WHAT IS BEING ASKED:
Exact reproduction required: the lines below from the line with "Core 0: SP is" to the line with "Core 0: PL is", both ends included, and no others.

THE INPUT:
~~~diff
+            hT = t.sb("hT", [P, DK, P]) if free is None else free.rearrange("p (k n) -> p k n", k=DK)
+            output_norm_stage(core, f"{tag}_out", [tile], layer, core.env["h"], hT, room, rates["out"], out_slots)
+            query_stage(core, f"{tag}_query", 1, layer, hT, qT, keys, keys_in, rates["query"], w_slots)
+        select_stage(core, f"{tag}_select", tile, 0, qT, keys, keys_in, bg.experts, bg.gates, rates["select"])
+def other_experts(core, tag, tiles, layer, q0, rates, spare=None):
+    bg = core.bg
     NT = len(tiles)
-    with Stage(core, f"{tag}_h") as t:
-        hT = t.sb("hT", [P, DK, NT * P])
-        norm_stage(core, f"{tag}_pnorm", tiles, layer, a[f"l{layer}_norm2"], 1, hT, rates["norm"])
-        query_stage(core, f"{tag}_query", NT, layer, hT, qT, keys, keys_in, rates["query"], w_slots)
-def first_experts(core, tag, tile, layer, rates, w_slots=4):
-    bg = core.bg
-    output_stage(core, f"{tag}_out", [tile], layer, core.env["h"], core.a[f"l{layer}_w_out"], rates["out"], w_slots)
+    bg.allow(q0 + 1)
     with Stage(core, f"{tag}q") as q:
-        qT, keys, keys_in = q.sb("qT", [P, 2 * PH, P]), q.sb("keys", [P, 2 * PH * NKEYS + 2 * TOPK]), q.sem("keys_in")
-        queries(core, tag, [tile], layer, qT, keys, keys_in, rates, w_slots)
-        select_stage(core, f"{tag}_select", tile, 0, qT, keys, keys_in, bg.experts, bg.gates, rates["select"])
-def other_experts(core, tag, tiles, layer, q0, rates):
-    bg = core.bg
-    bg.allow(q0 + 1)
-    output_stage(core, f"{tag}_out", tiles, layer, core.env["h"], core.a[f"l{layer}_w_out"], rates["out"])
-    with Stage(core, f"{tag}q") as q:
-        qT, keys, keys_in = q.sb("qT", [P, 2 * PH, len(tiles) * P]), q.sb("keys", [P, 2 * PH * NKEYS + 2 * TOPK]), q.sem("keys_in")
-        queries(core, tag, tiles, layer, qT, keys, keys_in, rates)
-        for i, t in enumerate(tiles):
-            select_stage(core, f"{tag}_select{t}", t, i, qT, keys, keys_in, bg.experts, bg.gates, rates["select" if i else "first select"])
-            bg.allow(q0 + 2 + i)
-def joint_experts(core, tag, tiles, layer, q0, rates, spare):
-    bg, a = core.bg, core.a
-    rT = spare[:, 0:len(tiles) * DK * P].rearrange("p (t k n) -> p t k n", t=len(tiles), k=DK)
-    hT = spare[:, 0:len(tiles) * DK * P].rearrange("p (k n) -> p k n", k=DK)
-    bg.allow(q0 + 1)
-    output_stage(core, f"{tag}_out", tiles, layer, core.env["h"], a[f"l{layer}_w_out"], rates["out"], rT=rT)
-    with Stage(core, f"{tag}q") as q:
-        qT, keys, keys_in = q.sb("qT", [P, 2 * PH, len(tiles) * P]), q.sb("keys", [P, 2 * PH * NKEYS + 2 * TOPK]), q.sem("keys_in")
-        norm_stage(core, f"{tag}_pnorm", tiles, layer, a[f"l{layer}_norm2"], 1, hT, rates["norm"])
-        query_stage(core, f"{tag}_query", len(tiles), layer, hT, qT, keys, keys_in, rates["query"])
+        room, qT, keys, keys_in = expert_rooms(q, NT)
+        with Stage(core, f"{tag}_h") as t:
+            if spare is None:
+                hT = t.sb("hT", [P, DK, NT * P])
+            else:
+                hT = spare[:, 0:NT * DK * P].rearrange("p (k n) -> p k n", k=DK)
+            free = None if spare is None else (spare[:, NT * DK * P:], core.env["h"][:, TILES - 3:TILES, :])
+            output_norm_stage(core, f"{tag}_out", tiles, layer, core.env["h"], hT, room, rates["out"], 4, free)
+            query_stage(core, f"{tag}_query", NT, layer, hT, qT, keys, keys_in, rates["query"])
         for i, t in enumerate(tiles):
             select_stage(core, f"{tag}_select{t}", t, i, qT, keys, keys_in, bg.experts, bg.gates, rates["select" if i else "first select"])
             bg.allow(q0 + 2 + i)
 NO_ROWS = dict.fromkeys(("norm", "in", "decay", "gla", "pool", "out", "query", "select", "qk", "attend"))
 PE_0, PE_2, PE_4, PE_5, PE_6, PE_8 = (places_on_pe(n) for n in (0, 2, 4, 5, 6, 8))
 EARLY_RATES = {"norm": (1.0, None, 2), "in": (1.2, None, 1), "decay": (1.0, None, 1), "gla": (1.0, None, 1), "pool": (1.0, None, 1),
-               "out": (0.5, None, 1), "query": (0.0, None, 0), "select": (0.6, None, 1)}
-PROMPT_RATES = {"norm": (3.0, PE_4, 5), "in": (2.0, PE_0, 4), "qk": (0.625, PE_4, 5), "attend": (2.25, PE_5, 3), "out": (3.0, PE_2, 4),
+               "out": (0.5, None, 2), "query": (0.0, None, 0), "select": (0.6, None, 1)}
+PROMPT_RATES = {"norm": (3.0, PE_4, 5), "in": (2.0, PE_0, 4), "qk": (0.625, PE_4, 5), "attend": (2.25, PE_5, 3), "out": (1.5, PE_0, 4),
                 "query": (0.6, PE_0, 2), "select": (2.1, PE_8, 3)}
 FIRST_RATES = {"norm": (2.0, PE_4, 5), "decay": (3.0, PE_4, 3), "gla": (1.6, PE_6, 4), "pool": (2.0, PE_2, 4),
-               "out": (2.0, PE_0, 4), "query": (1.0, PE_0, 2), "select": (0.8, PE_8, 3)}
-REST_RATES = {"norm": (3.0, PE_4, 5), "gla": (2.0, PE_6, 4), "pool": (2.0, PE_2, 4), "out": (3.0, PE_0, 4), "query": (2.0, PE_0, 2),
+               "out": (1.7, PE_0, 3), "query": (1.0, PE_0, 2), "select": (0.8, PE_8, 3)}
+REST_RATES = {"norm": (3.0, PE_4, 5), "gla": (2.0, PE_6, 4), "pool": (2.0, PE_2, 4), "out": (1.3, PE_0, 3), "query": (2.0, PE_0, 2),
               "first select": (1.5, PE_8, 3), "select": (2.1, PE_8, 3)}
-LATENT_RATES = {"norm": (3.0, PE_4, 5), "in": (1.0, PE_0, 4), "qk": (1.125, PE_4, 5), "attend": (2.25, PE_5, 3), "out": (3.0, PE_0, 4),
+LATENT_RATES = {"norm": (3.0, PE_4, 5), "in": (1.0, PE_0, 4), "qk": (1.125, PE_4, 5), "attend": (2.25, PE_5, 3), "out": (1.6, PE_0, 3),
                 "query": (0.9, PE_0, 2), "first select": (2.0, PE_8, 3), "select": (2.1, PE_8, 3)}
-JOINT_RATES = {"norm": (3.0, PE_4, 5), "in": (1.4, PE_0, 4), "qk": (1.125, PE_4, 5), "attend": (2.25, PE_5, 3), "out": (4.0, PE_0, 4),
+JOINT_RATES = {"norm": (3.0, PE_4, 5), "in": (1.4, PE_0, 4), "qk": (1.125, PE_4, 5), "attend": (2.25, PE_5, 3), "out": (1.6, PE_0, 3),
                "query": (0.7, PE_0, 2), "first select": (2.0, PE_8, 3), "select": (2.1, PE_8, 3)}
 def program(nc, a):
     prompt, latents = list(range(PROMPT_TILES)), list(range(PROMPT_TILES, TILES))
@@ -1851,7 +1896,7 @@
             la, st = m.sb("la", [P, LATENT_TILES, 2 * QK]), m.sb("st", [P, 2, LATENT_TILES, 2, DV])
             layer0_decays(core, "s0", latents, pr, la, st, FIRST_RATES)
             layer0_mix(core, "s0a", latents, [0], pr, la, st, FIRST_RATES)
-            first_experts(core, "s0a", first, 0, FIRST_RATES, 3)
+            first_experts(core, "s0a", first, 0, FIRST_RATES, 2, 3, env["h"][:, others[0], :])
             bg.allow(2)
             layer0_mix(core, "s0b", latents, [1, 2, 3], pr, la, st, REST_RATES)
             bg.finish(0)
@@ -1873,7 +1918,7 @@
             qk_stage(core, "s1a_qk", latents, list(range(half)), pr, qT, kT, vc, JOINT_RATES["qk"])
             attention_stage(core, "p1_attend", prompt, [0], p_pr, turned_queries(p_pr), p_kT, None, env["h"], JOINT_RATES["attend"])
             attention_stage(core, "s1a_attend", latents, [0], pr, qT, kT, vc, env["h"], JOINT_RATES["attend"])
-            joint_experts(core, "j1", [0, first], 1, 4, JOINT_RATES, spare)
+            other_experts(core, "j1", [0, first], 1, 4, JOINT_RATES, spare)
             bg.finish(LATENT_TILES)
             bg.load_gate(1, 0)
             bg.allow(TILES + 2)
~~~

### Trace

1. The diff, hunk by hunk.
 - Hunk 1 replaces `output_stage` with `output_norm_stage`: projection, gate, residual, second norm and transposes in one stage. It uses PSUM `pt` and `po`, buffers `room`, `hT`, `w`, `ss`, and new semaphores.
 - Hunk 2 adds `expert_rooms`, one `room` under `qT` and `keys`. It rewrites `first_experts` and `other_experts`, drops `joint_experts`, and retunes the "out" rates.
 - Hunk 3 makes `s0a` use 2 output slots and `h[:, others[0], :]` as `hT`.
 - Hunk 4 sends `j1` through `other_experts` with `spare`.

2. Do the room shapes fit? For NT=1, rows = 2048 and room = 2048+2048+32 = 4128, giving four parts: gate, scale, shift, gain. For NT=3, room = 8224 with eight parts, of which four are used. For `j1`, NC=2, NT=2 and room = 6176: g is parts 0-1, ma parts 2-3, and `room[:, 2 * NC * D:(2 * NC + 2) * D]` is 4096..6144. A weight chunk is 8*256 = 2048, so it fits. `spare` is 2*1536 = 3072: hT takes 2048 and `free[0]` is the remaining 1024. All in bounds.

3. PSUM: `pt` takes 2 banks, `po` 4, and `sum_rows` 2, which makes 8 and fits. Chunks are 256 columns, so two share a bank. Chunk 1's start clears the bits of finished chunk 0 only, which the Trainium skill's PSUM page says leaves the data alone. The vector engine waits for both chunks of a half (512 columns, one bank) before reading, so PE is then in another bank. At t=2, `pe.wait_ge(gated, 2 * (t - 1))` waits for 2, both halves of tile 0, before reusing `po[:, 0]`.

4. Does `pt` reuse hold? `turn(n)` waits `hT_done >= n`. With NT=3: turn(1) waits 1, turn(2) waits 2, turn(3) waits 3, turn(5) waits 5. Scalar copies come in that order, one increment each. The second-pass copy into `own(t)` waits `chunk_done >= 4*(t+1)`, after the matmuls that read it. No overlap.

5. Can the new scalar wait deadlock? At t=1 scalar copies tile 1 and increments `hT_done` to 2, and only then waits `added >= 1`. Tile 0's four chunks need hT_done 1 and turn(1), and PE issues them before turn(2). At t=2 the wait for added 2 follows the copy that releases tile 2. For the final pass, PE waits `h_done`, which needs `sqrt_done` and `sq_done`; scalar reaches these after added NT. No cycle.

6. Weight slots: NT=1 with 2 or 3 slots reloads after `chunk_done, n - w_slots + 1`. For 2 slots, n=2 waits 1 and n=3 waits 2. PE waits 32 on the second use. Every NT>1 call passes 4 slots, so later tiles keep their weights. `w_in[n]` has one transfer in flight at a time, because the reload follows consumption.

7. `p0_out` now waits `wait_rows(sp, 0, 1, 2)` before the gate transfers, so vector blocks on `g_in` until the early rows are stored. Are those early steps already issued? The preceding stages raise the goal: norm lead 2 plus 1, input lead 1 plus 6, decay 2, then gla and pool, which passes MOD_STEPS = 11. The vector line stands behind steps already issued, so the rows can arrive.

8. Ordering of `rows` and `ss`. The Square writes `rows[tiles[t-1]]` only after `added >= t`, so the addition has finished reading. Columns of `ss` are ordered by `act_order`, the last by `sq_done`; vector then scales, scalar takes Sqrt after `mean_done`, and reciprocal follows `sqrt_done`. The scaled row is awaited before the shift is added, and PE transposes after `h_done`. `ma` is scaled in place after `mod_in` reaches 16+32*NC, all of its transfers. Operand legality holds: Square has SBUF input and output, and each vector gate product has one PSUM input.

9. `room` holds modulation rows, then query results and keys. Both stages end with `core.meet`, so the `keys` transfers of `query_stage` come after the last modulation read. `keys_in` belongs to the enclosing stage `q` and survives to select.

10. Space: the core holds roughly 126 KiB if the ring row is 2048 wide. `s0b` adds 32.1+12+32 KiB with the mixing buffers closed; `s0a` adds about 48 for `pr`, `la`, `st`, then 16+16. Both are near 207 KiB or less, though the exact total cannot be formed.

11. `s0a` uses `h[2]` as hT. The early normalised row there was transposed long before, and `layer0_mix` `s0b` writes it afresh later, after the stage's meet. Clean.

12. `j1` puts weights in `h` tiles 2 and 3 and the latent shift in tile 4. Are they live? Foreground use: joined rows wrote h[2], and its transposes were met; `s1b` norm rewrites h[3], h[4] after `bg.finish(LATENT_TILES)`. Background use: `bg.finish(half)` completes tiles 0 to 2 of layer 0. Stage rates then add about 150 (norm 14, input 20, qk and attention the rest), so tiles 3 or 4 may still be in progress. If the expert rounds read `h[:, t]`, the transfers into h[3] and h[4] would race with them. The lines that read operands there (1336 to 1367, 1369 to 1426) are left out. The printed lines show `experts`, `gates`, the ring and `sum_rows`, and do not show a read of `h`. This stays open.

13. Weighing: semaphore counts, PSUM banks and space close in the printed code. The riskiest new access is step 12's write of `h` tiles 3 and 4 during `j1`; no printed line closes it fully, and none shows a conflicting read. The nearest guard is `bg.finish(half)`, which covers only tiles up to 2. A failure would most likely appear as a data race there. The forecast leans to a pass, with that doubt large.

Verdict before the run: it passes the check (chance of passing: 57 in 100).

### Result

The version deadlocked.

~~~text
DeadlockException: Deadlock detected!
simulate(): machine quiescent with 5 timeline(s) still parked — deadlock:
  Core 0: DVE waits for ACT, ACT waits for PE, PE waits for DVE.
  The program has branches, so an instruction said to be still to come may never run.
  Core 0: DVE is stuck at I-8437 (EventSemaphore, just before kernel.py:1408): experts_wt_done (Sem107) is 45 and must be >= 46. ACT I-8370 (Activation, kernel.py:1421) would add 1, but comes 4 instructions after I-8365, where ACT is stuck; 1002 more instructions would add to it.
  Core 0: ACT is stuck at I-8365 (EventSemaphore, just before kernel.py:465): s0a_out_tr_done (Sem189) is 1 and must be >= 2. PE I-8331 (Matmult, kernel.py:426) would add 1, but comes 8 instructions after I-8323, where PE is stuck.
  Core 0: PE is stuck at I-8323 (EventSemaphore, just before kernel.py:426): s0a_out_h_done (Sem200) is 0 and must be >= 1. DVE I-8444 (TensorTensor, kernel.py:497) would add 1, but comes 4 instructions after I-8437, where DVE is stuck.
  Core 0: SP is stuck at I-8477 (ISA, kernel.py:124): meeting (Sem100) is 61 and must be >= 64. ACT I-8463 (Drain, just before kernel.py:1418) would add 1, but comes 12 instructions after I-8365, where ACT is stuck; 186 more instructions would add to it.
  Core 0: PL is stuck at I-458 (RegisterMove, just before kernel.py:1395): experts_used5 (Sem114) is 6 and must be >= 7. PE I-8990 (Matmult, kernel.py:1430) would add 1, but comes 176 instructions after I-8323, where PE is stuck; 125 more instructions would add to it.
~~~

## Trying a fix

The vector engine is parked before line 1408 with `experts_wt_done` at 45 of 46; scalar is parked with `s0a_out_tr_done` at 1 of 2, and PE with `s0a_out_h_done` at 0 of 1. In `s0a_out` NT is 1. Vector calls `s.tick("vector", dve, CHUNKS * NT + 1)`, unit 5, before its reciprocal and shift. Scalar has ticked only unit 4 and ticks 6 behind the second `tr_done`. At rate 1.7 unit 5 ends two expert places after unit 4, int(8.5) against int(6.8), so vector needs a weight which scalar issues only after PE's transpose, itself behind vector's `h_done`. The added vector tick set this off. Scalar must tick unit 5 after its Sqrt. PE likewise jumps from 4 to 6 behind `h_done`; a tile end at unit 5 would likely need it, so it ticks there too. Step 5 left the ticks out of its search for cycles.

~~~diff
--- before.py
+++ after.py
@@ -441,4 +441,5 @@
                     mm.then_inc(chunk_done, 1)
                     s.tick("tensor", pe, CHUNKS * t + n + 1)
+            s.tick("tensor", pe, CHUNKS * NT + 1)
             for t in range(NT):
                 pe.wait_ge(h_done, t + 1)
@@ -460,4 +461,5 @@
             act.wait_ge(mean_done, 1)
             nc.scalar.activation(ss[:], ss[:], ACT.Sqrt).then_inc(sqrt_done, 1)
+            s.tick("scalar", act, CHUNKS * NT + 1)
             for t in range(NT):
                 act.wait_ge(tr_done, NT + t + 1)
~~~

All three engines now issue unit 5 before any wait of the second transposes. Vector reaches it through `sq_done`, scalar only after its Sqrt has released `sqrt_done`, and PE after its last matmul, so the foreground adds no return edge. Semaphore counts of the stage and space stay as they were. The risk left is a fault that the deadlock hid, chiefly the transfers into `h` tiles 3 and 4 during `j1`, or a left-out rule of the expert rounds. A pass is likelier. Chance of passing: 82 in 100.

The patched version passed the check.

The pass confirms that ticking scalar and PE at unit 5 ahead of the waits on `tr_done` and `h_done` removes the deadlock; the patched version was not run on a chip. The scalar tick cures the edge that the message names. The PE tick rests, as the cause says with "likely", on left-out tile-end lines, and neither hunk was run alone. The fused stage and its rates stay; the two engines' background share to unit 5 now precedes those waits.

SOLUTION TO THIS PROBLEM:
  Core 0: SP is stuck at I-8477 (ISA, kernel.py:124): meeting (Sem100) is 61 and must be >= 64. ACT I-8463 (Drain, just before kernel.py:1418) would add 1, but comes 12 instructions after I-8365, where ACT is stuck; 186 more instructions would add to it.
  Core 0: PL is stuck at I-458 (RegisterMove, just before kernel.py:1395): experts_used5 (Sem114) is 6 and must be >= 7. PE I-8990 (Matmult, kernel.py:1430) would add 1, but comes 176 instructions after I-8323, where PE is stuck; 125 more instructions would add to it.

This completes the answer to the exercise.